REQUIRED WORK
Would you copy each line of the records that includes the word "gave"?

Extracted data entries
^^^^

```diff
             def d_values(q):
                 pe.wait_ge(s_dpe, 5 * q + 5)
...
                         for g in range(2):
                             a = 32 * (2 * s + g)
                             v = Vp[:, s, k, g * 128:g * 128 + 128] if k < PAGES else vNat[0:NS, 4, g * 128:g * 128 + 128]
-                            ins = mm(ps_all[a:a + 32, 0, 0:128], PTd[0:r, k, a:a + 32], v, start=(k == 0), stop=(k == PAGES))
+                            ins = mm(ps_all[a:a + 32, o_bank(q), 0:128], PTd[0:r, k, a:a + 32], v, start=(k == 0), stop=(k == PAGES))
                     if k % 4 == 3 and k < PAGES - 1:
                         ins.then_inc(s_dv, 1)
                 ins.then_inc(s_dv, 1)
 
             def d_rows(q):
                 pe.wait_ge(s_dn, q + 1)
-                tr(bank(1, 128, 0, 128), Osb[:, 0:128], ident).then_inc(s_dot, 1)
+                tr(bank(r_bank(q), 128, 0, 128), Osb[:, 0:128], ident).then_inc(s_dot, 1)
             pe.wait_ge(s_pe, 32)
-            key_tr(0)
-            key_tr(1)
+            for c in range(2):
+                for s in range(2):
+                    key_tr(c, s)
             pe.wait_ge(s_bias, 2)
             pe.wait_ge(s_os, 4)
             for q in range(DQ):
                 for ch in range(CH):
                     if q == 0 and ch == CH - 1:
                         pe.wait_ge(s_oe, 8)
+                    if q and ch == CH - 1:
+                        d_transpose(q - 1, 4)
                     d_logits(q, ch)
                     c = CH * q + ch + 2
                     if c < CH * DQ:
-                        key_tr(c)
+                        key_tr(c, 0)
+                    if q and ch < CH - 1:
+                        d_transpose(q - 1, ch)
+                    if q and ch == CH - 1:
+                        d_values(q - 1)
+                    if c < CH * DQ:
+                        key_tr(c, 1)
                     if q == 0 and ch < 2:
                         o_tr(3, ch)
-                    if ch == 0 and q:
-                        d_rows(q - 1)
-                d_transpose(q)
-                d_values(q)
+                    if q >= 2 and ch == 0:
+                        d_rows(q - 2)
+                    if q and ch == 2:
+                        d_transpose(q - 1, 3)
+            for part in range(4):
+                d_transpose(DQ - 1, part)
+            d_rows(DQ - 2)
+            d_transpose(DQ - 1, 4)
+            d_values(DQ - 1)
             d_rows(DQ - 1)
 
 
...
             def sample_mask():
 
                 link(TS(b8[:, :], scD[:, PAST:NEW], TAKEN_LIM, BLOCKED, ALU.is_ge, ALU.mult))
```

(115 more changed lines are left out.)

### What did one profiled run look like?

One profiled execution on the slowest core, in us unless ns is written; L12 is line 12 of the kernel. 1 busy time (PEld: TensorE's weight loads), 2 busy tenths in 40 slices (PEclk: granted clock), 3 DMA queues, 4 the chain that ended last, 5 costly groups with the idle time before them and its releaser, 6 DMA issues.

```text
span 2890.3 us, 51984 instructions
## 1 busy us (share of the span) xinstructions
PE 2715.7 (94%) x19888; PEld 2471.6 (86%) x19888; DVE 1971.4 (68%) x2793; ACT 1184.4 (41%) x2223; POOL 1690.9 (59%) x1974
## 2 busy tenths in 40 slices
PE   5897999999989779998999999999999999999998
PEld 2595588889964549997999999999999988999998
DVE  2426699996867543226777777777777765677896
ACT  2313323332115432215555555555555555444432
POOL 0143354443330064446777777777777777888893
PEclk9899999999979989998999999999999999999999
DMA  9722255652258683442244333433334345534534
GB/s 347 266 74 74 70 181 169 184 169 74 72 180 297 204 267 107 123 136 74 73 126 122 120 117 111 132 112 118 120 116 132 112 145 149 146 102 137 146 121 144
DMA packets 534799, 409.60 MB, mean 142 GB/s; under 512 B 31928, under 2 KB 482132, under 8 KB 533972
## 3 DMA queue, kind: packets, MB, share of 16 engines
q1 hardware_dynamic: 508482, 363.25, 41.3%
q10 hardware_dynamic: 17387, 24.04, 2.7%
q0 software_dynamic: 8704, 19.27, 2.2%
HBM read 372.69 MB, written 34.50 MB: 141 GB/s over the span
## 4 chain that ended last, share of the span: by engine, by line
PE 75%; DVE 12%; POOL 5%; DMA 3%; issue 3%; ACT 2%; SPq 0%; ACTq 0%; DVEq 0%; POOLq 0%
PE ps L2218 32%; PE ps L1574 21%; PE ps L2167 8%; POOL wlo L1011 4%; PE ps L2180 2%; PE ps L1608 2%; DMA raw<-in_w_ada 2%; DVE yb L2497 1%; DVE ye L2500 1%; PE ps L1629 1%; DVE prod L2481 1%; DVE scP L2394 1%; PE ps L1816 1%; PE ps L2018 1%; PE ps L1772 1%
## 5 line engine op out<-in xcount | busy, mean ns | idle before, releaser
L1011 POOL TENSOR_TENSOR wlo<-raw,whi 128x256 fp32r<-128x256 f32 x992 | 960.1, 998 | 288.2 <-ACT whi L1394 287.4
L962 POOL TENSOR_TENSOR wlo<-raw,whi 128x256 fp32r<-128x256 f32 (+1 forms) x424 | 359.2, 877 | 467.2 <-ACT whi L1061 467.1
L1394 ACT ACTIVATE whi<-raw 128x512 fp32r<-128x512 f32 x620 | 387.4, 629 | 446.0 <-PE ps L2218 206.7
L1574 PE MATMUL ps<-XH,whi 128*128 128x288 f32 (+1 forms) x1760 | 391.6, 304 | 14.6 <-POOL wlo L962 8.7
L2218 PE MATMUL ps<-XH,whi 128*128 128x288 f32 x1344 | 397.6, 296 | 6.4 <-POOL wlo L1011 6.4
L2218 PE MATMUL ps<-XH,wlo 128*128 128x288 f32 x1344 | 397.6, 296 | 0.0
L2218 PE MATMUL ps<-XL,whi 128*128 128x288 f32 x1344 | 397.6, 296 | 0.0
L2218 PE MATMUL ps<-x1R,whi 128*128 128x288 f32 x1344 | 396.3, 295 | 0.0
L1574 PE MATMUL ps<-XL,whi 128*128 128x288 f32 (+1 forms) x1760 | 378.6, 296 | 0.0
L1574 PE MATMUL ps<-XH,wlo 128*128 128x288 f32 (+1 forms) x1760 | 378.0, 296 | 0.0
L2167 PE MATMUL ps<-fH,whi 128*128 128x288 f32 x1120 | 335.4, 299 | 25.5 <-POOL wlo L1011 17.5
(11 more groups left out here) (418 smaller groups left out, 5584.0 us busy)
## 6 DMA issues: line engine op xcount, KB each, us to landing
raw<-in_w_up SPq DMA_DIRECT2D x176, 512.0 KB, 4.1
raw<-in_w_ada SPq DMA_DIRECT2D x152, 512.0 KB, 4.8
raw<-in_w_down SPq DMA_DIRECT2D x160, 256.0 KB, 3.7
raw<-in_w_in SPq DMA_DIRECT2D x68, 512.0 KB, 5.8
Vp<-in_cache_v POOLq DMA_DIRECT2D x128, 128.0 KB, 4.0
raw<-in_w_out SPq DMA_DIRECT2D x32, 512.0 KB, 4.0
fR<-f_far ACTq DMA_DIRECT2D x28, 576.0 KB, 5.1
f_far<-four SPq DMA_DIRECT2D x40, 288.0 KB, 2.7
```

^^^^

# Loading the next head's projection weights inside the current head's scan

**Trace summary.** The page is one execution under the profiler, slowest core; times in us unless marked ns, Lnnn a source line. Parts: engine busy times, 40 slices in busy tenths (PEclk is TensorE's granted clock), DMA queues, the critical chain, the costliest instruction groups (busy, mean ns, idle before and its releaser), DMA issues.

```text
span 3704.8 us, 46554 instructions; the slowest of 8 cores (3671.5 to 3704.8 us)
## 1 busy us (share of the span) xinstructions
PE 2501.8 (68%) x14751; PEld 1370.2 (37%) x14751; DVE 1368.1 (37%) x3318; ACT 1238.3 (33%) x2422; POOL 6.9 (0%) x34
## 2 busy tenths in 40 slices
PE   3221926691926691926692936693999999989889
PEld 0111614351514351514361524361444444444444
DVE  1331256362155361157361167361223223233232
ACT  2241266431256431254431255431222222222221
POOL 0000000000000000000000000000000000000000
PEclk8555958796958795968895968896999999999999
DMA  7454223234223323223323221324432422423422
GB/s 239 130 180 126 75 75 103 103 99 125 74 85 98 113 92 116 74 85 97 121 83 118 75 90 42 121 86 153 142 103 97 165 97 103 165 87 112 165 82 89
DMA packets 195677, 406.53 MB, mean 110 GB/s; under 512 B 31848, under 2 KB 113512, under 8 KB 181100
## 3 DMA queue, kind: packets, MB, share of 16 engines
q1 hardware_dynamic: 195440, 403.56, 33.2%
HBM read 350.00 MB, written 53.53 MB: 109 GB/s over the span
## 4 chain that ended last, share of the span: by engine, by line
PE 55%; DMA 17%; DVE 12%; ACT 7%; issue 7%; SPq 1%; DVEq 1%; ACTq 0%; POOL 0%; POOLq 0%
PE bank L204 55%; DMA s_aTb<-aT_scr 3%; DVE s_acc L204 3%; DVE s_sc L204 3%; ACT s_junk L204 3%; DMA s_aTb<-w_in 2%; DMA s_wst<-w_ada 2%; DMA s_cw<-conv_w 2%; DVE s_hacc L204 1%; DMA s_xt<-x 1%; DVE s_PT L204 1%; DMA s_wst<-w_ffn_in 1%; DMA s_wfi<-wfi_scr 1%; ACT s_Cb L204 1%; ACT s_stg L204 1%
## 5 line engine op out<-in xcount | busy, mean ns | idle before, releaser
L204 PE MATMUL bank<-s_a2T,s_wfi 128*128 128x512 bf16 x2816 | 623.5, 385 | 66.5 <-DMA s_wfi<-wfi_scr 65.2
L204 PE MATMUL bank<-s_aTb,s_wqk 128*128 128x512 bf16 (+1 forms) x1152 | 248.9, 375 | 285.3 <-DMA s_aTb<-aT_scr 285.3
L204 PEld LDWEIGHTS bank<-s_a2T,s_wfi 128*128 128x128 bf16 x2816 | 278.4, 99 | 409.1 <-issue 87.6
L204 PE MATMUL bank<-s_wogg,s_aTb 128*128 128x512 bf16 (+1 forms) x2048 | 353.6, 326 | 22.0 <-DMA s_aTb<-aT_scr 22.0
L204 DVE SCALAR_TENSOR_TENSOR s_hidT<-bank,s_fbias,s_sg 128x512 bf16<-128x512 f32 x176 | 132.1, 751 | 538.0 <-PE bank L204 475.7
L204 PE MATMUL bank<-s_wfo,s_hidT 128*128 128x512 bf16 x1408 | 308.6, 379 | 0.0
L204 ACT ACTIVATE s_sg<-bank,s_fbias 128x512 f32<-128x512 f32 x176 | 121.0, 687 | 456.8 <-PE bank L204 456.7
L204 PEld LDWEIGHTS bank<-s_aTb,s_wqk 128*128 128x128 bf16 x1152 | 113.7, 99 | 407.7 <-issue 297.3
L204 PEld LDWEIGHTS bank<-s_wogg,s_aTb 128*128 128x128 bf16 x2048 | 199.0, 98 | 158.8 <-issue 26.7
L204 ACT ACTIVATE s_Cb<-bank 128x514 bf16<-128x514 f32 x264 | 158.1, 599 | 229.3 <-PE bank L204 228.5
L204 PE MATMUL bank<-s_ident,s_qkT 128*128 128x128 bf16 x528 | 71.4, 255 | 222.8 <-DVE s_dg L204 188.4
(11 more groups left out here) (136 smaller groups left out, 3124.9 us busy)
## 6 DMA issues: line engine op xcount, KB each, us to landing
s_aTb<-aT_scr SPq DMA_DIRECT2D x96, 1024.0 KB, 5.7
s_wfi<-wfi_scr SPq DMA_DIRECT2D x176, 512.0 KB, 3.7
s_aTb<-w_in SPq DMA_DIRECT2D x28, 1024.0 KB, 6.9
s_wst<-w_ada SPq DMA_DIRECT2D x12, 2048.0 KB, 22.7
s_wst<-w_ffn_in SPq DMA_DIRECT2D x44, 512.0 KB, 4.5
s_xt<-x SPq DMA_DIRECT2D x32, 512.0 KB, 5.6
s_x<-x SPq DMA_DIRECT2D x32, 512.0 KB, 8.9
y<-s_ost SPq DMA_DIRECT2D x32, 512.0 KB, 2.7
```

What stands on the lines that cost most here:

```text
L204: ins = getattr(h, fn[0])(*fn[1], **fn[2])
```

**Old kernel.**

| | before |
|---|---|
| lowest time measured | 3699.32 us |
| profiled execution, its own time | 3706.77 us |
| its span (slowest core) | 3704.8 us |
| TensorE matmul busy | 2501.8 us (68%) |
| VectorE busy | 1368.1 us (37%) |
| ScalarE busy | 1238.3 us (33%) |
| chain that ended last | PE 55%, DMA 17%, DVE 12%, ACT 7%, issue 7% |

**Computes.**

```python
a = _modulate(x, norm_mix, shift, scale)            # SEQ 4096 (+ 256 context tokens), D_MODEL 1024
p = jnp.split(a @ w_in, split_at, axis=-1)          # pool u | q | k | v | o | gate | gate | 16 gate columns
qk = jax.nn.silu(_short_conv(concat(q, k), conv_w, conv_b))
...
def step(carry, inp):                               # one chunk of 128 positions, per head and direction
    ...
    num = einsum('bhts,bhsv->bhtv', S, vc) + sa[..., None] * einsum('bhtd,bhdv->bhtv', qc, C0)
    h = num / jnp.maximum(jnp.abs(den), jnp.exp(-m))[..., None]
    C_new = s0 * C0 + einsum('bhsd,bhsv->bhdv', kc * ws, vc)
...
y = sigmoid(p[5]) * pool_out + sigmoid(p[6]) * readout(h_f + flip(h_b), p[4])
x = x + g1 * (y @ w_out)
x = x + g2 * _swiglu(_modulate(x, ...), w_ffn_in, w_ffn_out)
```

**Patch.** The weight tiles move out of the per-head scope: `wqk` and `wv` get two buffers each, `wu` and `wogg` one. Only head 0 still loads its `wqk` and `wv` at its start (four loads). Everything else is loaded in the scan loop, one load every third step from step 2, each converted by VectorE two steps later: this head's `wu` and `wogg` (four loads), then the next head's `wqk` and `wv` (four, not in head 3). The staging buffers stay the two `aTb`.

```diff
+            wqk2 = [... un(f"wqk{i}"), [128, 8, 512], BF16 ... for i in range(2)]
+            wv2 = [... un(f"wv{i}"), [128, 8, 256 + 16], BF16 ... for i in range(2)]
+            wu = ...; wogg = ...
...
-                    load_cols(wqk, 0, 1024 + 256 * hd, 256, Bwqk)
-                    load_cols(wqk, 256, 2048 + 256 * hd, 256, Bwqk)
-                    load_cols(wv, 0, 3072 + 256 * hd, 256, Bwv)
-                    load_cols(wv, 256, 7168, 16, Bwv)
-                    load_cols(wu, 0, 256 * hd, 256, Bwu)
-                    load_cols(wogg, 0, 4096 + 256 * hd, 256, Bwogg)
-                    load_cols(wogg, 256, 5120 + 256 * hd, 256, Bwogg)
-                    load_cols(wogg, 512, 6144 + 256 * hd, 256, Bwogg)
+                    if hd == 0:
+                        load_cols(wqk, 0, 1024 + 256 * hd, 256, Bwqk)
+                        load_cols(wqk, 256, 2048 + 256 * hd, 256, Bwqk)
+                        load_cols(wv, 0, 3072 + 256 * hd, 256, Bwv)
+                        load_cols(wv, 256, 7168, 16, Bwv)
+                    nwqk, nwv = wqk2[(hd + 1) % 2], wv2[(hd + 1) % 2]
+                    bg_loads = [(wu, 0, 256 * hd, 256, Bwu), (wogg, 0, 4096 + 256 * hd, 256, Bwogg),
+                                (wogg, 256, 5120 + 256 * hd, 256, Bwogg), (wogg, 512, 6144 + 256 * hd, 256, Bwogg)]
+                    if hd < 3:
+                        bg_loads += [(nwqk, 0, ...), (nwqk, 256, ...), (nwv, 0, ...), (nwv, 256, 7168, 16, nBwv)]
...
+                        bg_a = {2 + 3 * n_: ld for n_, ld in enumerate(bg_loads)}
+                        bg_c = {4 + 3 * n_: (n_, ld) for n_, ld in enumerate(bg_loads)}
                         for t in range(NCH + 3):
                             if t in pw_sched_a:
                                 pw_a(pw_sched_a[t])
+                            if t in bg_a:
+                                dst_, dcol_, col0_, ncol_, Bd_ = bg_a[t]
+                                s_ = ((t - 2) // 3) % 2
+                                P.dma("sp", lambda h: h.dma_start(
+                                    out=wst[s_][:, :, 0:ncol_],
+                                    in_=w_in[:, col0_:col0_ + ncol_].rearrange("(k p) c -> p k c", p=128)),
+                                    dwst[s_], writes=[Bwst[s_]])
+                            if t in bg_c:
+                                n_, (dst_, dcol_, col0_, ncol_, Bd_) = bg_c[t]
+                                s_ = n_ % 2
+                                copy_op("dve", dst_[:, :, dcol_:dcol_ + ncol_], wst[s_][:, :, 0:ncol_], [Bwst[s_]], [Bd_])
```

^^^^

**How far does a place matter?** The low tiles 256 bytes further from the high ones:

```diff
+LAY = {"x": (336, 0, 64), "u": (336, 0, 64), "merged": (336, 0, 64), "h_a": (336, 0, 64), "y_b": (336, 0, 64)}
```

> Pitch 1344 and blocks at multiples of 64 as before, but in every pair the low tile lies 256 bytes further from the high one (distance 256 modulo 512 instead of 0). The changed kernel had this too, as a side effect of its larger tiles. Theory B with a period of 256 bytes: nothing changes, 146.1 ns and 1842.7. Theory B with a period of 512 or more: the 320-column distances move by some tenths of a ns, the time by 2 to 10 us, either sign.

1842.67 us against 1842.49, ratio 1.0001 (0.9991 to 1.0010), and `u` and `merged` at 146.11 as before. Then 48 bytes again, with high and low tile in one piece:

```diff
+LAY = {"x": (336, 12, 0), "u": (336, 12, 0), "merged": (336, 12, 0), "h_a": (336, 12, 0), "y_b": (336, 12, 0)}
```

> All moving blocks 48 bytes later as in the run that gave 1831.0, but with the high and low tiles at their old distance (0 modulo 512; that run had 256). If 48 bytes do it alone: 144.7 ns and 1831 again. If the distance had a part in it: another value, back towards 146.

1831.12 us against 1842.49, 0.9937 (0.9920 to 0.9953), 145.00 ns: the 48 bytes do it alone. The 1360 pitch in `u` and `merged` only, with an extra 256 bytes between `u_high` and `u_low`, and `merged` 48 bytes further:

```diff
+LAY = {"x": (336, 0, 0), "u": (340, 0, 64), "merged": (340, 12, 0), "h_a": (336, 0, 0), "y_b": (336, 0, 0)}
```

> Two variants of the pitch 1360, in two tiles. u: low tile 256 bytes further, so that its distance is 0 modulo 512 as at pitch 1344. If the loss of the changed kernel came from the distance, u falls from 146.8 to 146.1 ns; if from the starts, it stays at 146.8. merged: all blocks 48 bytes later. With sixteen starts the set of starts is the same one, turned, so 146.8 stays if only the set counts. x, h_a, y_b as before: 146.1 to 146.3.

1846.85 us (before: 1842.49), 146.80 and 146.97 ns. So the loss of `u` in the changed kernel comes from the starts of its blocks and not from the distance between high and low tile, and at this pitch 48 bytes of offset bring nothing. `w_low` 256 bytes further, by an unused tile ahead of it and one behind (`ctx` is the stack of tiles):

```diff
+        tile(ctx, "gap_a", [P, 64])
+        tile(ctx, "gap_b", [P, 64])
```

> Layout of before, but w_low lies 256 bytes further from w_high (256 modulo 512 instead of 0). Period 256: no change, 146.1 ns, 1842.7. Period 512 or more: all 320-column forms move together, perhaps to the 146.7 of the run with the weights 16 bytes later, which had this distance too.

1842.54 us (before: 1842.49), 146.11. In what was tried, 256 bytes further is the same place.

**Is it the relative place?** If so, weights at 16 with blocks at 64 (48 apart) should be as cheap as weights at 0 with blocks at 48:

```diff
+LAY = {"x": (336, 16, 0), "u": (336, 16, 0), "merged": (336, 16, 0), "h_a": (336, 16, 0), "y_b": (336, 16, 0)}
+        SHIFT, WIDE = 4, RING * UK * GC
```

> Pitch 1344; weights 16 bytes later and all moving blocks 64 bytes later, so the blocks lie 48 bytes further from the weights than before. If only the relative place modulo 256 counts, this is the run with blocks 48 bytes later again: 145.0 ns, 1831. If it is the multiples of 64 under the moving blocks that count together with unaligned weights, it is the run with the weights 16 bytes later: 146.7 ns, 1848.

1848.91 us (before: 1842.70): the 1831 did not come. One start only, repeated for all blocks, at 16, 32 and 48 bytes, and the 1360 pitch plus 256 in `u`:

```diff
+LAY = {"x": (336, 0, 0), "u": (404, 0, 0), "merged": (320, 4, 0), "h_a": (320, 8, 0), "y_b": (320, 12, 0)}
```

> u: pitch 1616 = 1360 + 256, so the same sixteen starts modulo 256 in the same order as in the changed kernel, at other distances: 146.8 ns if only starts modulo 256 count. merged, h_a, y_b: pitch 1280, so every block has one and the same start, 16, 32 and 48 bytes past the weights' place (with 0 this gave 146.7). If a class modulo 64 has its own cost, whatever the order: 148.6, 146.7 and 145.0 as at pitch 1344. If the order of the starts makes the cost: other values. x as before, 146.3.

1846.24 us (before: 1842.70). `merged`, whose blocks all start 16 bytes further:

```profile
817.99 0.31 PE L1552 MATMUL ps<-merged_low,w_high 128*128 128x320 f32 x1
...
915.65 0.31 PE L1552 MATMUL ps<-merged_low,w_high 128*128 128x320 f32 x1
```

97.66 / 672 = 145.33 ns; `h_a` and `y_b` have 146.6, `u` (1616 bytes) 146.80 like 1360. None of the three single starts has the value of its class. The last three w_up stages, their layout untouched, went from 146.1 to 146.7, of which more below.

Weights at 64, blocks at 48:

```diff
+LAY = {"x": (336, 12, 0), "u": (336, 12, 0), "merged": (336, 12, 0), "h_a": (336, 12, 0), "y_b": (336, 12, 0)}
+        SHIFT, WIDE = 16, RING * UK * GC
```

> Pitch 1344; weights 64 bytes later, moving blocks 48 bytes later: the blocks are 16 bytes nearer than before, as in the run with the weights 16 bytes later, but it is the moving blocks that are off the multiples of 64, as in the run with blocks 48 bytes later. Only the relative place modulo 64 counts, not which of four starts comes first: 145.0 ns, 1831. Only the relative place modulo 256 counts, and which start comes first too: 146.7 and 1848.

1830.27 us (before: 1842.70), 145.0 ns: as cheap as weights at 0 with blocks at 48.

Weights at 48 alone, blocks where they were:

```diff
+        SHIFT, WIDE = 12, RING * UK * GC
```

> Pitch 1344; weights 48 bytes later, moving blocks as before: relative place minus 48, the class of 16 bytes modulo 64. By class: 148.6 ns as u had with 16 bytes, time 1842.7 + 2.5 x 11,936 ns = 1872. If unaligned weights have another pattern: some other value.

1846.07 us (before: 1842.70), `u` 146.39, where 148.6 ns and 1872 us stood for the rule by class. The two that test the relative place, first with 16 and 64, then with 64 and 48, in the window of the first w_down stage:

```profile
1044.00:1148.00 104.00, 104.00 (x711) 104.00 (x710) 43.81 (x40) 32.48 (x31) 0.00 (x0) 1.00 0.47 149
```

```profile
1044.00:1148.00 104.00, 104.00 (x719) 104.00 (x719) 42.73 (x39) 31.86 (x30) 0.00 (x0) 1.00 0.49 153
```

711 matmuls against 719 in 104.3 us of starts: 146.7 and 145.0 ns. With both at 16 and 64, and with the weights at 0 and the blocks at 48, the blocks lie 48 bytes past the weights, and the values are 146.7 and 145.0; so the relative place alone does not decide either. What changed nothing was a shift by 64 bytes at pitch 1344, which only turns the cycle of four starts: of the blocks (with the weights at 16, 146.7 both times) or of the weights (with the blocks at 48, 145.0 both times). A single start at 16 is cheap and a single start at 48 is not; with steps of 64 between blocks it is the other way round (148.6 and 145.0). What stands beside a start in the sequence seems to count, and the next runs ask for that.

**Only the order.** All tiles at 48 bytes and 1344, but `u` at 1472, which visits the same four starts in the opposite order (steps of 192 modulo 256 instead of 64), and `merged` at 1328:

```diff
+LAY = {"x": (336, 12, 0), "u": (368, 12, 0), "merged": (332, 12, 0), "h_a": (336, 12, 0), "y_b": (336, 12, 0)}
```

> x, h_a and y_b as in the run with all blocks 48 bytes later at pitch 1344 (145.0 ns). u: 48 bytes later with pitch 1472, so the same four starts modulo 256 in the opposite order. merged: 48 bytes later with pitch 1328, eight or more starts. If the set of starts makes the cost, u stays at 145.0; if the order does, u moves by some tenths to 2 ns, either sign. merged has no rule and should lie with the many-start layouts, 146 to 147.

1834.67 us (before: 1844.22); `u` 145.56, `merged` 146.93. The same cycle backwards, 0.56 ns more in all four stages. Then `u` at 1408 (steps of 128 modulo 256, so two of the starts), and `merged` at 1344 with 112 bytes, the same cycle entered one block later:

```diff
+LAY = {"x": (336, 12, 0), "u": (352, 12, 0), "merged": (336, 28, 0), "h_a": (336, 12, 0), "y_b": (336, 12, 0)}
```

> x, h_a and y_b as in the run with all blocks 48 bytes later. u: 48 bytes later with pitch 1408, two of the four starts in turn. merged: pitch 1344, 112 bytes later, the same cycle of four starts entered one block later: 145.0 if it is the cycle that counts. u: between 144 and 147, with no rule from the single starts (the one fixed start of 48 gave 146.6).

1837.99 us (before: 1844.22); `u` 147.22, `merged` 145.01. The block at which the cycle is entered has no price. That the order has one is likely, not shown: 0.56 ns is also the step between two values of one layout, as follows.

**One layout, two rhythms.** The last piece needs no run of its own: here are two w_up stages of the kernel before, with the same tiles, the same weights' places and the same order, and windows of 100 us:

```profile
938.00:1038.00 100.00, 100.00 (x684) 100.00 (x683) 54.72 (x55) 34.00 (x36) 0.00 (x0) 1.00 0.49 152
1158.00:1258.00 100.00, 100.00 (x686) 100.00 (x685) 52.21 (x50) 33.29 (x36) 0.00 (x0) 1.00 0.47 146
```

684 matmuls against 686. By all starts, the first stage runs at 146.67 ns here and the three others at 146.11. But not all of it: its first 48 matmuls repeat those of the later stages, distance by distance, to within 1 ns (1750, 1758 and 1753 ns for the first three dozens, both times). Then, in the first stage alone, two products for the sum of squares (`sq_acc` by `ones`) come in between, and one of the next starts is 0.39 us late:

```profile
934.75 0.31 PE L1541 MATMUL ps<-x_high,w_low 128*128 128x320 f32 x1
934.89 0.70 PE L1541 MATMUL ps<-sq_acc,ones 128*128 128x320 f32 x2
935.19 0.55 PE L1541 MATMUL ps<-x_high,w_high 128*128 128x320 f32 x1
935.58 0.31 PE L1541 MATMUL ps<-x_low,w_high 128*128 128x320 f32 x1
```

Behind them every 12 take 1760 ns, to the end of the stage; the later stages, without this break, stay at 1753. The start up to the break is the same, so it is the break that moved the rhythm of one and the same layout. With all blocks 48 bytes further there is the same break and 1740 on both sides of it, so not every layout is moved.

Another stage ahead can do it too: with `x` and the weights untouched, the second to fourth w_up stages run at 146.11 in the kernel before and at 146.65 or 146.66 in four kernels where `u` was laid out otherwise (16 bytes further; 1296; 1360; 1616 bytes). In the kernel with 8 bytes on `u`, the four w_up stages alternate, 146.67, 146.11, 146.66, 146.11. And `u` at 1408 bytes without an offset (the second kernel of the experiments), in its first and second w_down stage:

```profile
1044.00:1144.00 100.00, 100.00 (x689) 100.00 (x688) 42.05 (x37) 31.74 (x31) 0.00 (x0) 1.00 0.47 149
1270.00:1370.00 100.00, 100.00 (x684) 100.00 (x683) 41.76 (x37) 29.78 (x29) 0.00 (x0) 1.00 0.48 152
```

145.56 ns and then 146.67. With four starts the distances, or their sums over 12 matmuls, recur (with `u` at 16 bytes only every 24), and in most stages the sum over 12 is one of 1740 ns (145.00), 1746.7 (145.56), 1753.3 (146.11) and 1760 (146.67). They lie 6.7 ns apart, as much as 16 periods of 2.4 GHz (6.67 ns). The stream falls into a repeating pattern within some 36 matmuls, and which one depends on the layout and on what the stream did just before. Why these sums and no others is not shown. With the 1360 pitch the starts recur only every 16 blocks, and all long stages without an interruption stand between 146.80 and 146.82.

^^^^

SOLVED PROBLEM
> All moving blocks 48 bytes later as in the run that gave 1831.0, but with the high and low tiles at their old distance (0 modulo 512; that run had 256). If 48 bytes do it alone: 144.7 ns and 1831 again. If the distance had a part in it: another value, back towards 146.
> u: pitch 1616 = 1360 + 256, so the same sixteen starts modulo 256 in the same order as in the changed kernel, at other distances: 146.8 ns if only starts modulo 256 count. merged, h_a, y_b: pitch 1280, so every block has one and the same start, 16, 32 and 48 bytes past the weights' place (with 0 this gave 146.7). If a class modulo 64 has its own cost, whatever the order: 148.6, 146.7 and 145.0 as at pitch 1344. If the order of the starts makes the cost: other values. x as before, 146.3.
> x, h_a and y_b as in the run with all blocks 48 bytes later. u: 48 bytes later with pitch 1408, two of the four starts in turn. merged: pitch 1344, 112 bytes later, the same cycle of four starts entered one block later: 145.0 if it is the cycle that counts. u: between 144 and 147, with no rule from the single starts (the one fixed start of 48 gave 146.6).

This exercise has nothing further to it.